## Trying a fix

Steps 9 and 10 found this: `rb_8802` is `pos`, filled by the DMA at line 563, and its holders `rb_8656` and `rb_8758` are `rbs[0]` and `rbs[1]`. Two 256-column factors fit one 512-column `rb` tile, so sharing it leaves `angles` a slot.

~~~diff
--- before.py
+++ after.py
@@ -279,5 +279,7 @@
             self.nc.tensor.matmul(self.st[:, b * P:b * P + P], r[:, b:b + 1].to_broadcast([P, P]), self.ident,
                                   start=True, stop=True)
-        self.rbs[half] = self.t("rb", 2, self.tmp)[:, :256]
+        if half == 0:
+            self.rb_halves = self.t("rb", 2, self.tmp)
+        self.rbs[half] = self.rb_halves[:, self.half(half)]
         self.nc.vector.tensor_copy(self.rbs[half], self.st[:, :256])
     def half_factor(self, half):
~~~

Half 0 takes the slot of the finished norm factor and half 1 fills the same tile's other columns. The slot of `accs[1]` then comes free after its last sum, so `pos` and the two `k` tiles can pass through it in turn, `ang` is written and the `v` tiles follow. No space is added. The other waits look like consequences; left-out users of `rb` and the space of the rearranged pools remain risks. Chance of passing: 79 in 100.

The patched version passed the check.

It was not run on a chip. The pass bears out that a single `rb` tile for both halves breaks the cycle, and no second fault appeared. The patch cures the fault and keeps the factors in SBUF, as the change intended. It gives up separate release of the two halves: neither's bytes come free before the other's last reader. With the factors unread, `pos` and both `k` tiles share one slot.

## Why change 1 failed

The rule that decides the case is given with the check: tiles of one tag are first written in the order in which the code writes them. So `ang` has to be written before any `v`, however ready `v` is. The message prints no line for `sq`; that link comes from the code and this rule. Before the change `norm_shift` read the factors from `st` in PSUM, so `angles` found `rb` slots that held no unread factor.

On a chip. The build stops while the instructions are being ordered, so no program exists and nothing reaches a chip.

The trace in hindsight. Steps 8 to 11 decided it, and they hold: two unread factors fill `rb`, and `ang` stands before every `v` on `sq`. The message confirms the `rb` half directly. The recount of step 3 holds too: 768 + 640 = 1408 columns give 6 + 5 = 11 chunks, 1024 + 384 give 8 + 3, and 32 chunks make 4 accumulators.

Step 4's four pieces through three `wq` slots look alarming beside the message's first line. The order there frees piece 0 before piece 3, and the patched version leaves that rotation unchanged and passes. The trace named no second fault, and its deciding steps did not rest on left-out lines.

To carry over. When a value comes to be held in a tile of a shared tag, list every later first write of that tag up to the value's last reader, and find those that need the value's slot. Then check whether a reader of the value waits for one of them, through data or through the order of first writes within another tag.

# Exercise
Which lines of the listing above hold the word "writes"? Copy each of them.

# Your response
The rule that decides the case is given with the check: tiles of one tag are first written in the order in which the code writes them. So `ang` has to be written before any `v`, however ready `v` is. The message prints no line for `sq`; that link comes from the code and this rule. Before the change `norm_shift` read the factors from `st` in PSUM, so `angles` found `rb` slots that held no unread factor.
To carry over. When a value comes to be held in a tile of a shared tag, list every later first write of that tag up to the value's last reader, and find those that need the value's slot. Then check whether a reader of the value waits for one of them, through data or through the order of first writes within another tag.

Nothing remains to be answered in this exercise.